§ Your assignment: From the line bearing "- In the kernel" down to the final line of the records below, give every line again exactly and add nothing.

§ Source material:
■ ■ ■ ■

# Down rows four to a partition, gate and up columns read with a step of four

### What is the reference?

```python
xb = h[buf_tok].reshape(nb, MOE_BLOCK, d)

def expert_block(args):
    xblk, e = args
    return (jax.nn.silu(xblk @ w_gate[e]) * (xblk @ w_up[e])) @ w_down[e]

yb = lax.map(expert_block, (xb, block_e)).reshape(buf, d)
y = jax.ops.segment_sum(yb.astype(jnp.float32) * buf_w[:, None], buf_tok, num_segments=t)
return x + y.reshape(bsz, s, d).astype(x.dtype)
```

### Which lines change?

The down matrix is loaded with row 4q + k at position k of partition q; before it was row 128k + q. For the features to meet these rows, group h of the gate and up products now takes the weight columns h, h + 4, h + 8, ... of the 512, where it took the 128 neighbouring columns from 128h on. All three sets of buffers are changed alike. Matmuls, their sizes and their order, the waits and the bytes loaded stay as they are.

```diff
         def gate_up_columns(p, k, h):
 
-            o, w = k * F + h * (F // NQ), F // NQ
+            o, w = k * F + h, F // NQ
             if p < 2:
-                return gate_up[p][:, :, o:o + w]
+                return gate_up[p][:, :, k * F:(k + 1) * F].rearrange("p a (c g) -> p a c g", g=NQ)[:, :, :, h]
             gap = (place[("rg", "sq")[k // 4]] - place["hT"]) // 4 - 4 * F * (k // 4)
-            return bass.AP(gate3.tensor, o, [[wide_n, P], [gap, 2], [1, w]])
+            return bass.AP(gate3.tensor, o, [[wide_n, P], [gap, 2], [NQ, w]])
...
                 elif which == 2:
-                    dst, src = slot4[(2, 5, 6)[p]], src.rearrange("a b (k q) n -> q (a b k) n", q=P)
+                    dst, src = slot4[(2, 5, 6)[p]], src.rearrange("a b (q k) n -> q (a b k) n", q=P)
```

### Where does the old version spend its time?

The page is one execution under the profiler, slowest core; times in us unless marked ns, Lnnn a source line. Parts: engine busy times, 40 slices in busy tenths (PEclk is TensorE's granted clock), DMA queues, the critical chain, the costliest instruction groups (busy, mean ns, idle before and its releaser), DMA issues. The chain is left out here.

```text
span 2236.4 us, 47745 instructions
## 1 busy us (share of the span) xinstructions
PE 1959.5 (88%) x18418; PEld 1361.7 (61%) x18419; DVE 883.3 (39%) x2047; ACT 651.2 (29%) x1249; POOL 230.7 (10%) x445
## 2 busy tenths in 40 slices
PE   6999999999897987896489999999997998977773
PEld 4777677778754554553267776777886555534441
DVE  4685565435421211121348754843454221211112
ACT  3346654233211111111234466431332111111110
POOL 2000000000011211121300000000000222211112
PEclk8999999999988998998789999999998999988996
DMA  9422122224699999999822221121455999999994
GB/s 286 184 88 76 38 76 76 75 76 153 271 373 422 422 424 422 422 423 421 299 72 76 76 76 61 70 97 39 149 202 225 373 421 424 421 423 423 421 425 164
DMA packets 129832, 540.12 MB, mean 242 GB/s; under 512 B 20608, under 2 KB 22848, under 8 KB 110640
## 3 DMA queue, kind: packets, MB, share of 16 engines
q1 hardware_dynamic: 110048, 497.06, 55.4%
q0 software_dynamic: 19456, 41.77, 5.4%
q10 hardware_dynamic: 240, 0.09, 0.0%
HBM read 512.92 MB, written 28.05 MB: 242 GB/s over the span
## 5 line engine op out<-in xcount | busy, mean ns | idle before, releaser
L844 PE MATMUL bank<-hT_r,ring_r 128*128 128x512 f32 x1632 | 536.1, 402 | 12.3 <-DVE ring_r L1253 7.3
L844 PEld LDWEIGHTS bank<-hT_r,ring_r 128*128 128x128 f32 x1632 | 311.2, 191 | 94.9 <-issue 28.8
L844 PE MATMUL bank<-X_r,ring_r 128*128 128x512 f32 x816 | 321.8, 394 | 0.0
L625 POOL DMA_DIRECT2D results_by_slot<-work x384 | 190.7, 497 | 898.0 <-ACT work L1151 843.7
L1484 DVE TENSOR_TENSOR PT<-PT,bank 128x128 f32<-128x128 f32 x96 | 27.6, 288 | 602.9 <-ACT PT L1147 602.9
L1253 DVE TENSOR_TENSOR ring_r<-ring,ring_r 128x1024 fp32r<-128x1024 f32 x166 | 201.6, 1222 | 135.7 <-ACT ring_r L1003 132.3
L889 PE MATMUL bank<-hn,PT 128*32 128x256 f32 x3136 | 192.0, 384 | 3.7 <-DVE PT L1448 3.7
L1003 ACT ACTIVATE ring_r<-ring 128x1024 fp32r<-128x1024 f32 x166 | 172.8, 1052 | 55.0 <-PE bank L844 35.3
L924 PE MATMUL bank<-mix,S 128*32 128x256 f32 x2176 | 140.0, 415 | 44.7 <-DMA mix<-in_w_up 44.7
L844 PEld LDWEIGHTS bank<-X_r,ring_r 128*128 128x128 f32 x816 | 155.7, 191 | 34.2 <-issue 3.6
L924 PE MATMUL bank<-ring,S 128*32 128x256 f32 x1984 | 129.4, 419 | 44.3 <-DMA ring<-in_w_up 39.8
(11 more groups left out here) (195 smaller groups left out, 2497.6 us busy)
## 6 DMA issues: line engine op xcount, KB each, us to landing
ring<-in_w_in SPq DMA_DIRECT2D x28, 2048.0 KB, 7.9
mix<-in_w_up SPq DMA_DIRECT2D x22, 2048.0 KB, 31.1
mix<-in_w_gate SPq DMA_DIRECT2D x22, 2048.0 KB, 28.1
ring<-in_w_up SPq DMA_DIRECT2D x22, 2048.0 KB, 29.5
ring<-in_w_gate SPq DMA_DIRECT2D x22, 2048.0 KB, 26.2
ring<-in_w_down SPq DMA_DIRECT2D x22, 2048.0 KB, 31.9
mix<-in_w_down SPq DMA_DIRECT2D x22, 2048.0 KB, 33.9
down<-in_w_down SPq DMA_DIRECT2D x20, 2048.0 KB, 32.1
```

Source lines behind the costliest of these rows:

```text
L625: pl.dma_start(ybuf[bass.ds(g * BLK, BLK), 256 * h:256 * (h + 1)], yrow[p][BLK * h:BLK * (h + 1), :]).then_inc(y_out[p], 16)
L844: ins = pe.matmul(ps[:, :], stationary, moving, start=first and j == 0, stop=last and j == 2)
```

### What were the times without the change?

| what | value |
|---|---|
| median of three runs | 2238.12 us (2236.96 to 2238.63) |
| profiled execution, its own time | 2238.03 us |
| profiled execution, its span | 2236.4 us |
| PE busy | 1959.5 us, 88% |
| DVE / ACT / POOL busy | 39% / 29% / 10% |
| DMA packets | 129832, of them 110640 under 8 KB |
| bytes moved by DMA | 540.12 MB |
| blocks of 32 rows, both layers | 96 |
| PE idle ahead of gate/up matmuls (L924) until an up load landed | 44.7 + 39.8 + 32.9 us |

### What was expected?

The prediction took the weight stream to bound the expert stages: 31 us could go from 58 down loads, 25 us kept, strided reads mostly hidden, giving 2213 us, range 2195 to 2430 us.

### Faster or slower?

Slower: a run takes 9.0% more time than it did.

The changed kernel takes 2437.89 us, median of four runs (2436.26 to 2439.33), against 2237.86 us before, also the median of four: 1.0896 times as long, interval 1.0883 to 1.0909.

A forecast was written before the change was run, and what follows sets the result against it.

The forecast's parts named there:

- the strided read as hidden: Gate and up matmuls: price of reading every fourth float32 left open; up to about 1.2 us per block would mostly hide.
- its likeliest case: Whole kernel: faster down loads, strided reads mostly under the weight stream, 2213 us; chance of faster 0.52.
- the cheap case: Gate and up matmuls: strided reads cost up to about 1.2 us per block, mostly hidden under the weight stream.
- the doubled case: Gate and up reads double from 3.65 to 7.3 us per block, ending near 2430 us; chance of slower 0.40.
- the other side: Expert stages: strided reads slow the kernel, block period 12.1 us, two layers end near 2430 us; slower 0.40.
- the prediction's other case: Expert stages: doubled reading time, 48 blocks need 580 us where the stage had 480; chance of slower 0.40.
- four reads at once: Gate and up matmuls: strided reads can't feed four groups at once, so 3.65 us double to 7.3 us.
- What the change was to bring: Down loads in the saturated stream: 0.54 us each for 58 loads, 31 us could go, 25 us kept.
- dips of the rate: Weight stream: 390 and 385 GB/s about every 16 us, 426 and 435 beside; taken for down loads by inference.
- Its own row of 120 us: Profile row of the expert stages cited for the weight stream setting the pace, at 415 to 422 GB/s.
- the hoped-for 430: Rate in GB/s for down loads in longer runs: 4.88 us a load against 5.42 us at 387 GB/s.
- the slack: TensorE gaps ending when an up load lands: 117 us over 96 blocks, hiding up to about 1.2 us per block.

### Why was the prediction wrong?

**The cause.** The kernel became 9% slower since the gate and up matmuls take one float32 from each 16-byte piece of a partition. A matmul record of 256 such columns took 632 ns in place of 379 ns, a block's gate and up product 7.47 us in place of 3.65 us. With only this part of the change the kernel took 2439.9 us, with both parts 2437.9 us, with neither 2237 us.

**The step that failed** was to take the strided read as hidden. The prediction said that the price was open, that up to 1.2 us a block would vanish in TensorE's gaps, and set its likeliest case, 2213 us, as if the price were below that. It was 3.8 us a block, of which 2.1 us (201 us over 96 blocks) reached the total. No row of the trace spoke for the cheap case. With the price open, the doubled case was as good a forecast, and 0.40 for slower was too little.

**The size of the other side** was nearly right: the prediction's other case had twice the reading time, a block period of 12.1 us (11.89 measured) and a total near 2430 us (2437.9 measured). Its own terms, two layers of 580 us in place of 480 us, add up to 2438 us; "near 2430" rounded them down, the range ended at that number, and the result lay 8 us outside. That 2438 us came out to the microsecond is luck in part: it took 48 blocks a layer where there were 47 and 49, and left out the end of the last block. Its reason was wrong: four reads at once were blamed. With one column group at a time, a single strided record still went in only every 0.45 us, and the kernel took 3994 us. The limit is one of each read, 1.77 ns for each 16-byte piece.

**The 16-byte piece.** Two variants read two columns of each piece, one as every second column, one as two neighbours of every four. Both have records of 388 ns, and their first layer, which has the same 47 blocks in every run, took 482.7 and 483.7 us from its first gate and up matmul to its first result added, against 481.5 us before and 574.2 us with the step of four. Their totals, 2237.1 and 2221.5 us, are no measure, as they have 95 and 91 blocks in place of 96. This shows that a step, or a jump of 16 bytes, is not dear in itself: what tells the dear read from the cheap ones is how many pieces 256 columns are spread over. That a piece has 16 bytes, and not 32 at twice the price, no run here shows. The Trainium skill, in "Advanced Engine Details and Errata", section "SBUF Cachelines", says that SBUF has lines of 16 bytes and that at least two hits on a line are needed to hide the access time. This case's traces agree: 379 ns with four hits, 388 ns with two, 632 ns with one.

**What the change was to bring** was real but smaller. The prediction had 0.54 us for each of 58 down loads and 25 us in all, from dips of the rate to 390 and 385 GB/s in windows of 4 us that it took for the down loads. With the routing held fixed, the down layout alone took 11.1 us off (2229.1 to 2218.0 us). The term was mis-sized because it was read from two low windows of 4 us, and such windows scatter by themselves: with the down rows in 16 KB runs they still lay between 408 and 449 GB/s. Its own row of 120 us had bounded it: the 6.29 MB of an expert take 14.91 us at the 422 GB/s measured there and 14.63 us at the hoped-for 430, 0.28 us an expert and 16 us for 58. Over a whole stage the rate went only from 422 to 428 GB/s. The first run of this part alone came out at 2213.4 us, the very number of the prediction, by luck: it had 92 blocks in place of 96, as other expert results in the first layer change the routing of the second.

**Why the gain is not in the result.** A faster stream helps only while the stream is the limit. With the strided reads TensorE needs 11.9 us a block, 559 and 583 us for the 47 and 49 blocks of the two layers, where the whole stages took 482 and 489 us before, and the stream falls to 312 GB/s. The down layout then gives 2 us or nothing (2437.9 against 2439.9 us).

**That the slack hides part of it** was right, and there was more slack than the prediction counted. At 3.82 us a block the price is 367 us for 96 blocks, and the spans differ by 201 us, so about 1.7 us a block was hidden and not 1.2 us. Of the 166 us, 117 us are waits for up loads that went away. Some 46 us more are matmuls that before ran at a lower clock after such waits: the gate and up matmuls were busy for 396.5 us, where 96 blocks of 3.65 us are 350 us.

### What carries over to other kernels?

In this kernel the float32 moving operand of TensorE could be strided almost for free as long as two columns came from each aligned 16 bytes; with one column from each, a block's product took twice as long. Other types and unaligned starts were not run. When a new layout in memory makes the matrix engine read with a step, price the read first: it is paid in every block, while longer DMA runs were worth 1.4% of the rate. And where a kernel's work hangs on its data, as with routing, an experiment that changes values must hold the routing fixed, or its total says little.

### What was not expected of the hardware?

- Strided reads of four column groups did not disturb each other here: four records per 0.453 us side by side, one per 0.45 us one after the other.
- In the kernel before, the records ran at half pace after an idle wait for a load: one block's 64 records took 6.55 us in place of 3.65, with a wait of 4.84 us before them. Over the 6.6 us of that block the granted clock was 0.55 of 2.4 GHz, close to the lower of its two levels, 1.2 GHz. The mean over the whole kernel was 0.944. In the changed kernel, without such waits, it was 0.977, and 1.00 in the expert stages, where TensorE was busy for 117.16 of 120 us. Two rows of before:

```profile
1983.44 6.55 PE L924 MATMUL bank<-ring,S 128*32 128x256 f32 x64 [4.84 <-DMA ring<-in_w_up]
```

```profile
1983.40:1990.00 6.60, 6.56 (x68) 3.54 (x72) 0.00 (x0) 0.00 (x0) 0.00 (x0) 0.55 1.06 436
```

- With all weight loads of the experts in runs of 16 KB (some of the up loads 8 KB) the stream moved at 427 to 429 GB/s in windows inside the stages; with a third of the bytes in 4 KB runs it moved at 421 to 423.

■ ■ ■ ■

§ Solution for this exercise:
- In the kernel before, the records ran at half pace after an idle wait for a load: one block's 64 records took 6.55 us in place of 3.65, with a wait of 4.84 us before them. Over the 6.6 us of that block the granted clock was 0.55 of 2.4 GHz, close to the lower of its two levels, 1.2 GHz. The mean over the whole kernel was 0.944. In the changed kernel, without such waits, it was 0.977, and 1.00 in the expert stages, where TensorE was busy for 117.16 of 120 us. Two rows of before:

```profile
1983.44 6.55 PE L924 MATMUL bank<-ring,S 128*32 128x256 f32 x64 [4.84 <-DMA ring<-in_w_up]
```

```profile
1983.40:1990.00 6.60, 6.56 (x68) 3.54 (x72) 0.00 (x0) 0.00 (x0) 0.00 (x0) 0.55 1.06 436
```

- With all weight loads of the experts in runs of 16 KB (some of the up loads 8 KB) the stream moved at 427 to 429 GB/s in windows inside the stages; with a third of the bytes in 4 KB runs it moved at 421 to 423.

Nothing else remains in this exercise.